-- EXCERPTED RECORDS follows --

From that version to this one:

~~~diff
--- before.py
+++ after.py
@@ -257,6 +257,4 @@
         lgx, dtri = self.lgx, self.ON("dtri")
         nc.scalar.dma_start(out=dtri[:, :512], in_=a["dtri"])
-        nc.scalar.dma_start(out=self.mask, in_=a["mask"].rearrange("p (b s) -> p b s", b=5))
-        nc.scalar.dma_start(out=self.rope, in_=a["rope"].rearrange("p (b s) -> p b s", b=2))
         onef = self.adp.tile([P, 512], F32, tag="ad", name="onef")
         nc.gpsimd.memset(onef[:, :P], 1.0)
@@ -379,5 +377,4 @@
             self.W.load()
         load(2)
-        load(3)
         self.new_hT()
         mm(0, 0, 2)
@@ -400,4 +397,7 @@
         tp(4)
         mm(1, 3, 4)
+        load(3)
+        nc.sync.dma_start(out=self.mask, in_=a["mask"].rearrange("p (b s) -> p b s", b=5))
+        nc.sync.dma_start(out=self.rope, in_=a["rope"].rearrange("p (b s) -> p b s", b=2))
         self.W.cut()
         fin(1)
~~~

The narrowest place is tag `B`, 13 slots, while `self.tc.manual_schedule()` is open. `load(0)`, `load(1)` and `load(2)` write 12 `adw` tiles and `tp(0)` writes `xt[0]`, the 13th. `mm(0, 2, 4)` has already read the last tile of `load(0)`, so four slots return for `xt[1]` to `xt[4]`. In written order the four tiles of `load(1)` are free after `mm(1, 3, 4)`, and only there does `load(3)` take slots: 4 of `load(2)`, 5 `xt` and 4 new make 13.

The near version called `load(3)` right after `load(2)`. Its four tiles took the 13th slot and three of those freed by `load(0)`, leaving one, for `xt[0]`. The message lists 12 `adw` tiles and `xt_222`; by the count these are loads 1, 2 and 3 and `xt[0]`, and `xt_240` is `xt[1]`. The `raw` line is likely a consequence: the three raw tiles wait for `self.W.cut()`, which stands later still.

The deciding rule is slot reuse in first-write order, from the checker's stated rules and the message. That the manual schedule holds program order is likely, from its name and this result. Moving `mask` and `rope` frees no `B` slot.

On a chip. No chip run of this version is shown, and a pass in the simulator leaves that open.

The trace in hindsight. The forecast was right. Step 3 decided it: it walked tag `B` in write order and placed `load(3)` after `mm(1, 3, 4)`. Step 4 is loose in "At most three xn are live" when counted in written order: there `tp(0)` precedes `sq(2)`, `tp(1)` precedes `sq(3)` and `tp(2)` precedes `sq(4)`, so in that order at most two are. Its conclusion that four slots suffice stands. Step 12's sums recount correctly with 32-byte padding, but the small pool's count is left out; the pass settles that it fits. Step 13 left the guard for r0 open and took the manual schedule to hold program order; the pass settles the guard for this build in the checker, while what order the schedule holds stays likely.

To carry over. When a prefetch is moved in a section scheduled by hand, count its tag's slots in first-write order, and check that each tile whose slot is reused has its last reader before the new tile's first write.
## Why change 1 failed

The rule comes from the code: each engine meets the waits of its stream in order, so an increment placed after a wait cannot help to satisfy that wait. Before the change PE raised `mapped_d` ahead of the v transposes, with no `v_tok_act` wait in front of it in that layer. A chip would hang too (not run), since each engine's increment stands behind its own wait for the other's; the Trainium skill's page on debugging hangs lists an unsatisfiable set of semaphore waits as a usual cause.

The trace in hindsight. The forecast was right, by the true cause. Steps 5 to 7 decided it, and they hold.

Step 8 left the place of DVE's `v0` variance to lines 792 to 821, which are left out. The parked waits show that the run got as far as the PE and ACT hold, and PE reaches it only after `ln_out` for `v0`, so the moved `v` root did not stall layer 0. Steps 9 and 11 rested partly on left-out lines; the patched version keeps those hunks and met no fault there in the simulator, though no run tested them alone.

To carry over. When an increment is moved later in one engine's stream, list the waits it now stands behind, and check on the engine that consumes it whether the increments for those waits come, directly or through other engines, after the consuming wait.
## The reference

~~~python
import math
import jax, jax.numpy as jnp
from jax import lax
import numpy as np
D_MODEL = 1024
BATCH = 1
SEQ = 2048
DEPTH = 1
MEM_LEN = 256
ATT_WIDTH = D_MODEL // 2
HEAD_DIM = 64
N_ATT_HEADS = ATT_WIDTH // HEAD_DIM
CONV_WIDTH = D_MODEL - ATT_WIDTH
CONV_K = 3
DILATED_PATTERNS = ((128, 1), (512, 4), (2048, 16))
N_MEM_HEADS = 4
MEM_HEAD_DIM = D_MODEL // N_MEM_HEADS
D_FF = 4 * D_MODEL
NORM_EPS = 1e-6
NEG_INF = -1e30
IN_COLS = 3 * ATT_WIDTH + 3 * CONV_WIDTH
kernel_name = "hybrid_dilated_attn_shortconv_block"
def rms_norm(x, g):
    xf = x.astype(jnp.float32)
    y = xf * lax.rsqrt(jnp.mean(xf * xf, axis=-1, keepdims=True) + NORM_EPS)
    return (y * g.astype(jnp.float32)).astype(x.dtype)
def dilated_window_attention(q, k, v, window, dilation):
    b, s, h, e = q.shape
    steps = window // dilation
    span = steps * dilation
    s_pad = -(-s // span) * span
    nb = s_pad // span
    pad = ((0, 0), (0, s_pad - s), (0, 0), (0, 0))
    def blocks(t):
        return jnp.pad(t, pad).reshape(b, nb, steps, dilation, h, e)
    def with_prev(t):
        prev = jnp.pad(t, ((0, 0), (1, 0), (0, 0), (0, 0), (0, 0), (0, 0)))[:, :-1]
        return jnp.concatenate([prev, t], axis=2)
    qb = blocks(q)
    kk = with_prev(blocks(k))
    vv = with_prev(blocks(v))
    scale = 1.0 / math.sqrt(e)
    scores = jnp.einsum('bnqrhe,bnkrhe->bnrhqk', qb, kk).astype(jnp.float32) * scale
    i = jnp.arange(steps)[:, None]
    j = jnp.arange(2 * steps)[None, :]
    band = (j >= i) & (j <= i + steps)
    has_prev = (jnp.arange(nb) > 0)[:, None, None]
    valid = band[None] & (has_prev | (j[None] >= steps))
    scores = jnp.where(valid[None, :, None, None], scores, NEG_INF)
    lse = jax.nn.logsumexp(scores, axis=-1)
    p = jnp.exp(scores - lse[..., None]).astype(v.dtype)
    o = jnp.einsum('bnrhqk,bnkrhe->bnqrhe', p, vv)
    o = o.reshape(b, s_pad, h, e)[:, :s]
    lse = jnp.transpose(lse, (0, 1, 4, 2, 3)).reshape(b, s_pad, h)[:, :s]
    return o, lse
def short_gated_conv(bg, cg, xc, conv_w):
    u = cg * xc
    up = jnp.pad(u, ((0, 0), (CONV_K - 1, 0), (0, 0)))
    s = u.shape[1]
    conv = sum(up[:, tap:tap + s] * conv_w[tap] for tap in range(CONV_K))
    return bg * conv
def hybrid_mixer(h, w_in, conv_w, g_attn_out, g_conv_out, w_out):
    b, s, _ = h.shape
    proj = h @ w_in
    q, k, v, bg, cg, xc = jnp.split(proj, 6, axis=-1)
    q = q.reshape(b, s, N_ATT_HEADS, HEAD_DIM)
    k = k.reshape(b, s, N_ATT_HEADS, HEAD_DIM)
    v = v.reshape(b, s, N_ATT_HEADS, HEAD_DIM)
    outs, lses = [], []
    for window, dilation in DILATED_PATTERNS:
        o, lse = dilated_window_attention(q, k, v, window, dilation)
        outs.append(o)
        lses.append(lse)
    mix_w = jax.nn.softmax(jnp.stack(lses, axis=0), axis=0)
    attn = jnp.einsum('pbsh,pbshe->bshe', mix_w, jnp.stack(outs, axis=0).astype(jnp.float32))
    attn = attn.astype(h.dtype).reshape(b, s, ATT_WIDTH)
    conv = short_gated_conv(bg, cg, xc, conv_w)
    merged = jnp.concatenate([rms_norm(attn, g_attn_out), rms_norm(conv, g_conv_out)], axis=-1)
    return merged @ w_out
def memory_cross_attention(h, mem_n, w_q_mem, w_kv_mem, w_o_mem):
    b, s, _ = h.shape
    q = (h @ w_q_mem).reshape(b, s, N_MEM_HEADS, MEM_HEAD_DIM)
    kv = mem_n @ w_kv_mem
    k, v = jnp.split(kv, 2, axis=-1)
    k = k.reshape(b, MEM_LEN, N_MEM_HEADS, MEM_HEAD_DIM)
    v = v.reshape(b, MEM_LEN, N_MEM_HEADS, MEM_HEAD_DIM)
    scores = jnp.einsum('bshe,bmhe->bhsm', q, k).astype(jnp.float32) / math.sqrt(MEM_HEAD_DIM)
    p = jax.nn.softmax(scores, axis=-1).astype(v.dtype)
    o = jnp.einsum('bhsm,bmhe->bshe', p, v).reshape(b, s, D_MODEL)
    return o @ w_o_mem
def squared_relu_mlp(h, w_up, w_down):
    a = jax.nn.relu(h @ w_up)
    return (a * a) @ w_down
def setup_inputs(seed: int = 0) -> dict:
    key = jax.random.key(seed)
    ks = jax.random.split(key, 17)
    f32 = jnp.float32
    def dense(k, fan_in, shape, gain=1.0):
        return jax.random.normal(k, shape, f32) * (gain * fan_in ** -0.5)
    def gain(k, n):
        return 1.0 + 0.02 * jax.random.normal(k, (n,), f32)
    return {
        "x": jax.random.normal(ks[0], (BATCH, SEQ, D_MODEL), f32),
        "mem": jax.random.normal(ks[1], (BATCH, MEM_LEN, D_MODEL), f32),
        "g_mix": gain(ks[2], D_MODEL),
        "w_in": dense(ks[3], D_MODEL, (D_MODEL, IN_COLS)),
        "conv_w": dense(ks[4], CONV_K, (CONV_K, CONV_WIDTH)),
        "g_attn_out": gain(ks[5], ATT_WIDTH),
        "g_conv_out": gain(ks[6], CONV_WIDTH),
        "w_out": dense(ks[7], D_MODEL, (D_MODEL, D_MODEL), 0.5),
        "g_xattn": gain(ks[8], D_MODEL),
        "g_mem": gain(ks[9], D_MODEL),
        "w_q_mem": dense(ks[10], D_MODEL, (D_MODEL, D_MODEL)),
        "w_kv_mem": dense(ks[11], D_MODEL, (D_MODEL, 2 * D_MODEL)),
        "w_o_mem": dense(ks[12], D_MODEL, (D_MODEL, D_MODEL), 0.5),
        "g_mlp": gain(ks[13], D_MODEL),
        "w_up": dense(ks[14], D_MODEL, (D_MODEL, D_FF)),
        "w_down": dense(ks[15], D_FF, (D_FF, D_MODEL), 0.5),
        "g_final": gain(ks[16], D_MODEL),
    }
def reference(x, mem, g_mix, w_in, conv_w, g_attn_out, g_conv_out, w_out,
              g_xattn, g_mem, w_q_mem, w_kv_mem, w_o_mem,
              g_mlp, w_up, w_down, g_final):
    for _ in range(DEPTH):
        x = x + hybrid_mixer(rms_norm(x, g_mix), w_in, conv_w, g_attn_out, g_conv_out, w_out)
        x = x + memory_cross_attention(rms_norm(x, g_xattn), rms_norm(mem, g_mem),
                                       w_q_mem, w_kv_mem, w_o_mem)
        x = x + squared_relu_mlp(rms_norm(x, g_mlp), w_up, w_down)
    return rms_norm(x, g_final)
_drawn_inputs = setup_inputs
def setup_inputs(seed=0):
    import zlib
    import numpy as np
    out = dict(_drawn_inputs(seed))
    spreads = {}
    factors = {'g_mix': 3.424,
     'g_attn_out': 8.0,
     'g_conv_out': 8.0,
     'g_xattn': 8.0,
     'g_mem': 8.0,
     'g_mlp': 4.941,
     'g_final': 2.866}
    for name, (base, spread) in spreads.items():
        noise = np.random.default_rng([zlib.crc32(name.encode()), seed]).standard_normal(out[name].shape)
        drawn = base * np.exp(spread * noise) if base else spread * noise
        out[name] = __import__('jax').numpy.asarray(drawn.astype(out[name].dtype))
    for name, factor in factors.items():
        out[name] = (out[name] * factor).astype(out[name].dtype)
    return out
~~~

-- EXCERPTED RECORDS concluded --

| EXERCISE BRIEF |
Look for the word "onef" in the records above, count the lines that hold it, and give only that number.

| SOLUTION |
2